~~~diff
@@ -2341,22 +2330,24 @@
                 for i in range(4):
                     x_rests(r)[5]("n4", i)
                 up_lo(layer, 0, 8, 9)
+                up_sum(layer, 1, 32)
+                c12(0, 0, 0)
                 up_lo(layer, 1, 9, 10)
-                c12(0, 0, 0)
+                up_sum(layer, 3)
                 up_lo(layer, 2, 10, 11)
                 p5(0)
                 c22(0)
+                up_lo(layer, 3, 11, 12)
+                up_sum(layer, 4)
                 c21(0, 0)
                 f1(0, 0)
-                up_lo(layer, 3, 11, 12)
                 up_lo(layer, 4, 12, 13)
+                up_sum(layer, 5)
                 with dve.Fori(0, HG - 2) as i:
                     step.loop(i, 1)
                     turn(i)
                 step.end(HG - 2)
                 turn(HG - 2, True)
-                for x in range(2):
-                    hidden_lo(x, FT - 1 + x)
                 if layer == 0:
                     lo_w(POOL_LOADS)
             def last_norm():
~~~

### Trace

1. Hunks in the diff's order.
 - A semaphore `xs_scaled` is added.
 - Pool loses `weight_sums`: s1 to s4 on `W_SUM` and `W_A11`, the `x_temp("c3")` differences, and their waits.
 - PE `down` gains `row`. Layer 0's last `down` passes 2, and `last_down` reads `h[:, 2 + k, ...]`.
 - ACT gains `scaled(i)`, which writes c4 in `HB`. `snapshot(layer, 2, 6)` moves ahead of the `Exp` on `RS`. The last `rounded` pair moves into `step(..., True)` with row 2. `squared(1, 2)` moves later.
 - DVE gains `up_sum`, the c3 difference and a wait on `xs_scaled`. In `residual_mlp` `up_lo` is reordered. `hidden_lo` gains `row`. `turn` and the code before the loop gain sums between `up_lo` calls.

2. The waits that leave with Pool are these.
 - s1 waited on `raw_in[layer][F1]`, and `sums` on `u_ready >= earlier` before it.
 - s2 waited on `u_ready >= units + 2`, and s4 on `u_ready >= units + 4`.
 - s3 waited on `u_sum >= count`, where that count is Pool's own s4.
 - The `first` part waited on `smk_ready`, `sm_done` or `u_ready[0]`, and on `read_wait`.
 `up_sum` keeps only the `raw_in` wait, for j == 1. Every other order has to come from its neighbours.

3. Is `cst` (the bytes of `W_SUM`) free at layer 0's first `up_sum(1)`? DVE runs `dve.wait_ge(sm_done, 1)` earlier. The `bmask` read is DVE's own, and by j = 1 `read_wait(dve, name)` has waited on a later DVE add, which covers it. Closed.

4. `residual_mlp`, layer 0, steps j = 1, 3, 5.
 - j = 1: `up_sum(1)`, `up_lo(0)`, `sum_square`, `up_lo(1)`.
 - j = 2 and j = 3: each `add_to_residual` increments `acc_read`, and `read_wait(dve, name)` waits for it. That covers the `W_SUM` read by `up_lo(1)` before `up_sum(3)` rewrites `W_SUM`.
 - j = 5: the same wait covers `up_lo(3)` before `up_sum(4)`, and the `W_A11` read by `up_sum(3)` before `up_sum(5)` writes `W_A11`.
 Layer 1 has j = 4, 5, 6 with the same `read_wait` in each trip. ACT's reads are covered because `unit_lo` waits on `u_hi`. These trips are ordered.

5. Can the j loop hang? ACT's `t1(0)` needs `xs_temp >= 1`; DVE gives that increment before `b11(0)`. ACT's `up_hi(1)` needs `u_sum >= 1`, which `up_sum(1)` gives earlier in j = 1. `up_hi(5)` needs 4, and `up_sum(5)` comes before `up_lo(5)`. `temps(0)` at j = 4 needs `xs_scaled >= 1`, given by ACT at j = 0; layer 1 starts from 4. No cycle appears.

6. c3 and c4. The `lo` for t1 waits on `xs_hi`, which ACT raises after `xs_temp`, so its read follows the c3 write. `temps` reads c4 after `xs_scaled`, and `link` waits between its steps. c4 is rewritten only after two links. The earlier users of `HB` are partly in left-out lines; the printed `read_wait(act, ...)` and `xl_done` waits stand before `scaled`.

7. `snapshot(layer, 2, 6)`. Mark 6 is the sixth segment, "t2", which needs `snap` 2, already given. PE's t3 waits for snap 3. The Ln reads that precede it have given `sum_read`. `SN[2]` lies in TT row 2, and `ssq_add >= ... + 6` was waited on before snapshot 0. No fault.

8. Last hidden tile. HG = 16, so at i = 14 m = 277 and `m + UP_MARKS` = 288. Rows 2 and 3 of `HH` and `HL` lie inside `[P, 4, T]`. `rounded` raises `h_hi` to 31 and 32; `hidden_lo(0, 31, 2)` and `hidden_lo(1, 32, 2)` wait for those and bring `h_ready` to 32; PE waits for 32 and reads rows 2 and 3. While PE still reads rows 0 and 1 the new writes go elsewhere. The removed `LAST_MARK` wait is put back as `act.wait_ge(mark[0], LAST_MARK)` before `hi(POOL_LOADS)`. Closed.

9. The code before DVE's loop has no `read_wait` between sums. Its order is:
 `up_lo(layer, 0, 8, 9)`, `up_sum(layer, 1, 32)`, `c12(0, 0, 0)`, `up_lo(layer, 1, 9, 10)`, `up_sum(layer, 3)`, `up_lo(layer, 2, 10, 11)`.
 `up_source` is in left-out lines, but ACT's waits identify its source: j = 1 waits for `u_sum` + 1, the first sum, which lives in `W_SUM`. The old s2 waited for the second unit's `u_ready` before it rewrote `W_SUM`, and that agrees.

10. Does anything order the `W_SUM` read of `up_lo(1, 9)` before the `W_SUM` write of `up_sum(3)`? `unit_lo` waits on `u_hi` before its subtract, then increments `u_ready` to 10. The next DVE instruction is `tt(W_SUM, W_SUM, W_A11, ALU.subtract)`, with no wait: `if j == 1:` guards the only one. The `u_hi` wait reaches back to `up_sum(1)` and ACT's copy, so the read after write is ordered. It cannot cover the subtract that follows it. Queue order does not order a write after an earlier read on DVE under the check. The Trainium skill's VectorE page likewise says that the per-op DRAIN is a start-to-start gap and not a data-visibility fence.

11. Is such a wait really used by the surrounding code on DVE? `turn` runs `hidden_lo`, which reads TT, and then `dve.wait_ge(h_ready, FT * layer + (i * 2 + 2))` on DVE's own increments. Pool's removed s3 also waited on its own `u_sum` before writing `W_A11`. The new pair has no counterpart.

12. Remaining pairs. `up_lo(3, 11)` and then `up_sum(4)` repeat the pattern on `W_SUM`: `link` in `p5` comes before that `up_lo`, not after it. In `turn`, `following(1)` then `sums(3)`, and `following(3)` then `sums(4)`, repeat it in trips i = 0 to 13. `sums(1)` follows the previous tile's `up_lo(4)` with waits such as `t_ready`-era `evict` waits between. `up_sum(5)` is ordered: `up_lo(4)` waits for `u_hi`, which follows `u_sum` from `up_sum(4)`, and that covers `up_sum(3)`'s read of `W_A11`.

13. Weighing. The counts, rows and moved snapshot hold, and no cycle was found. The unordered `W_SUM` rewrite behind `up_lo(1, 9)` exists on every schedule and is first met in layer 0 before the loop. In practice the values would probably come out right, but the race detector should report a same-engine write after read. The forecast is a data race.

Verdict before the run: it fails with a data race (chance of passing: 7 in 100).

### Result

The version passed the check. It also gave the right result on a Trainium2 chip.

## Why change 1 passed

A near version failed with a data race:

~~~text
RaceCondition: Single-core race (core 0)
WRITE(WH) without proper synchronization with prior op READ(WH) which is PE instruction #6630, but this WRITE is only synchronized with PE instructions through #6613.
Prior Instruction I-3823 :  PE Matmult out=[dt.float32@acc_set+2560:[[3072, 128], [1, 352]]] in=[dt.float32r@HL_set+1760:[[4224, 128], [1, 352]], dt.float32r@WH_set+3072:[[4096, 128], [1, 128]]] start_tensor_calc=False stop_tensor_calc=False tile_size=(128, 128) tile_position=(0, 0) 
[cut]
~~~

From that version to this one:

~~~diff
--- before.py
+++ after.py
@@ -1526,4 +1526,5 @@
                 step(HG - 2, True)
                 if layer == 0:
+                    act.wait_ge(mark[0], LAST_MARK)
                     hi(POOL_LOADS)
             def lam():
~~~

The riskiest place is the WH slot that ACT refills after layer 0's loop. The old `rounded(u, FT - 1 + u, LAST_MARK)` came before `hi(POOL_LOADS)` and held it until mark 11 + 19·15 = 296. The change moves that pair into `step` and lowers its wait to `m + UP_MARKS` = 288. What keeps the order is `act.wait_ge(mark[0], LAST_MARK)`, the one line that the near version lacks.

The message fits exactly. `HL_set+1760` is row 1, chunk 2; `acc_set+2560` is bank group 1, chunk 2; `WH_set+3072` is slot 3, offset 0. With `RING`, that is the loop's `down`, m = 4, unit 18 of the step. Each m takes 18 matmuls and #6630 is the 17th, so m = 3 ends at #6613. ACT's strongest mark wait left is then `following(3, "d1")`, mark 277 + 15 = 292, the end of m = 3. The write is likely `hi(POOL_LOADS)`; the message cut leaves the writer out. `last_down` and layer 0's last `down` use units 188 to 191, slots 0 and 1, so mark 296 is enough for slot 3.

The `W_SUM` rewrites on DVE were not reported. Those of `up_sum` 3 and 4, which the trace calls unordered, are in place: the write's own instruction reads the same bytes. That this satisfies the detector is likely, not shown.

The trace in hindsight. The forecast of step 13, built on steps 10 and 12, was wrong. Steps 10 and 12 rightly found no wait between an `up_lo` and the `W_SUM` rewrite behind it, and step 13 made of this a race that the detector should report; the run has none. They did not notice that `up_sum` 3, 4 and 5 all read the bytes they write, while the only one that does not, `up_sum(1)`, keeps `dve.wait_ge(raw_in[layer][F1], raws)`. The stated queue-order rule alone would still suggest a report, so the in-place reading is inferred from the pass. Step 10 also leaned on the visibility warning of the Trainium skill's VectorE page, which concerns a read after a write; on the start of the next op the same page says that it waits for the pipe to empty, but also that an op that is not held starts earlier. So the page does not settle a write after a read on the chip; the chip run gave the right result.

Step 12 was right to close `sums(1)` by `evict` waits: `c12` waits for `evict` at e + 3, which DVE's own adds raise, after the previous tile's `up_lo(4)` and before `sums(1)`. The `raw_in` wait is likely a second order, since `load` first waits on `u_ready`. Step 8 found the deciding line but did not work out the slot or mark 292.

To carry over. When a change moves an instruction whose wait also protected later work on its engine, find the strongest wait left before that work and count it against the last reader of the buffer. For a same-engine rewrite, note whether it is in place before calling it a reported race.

### [WHAT TO DO]
Return, word for word, the lines of the data above from the line with "from its neighbours." through the line with "Layer 1 has", inclusive.

### [EXERCISE RESULT]
 `up_sum` keeps only the `raw_in` wait, for j == 1. Every other order has to come from its neighbours.

3. Is `cst` (the bytes of `W_SUM`) free at layer 0's first `up_sum(1)`? DVE runs `dve.wait_ge(sm_done, 1)` earlier. The `bmask` read is DVE's own, and by j = 1 `read_wait(dve, name)` has waited on a later DVE add, which covers it. Closed.

4. `residual_mlp`, layer 0, steps j = 1, 3, 5.
 - j = 1: `up_sum(1)`, `up_lo(0)`, `sum_square`, `up_lo(1)`.
 - j = 2 and j = 3: each `add_to_residual` increments `acc_read`, and `read_wait(dve, name)` waits for it. That covers the `W_SUM` read by `up_lo(1)` before `up_sum(3)` rewrites `W_SUM`.
 - j = 5: the same wait covers `up_lo(3)` before `up_sum(4)`, and the `W_A11` read by `up_sum(3)` before `up_sum(5)` writes `W_A11`.
 Layer 1 has j = 4, 5, 6 with the same `read_wait` in each trip. ACT's reads are covered because `unit_lo` waits on `u_hi`. These trips are ordered.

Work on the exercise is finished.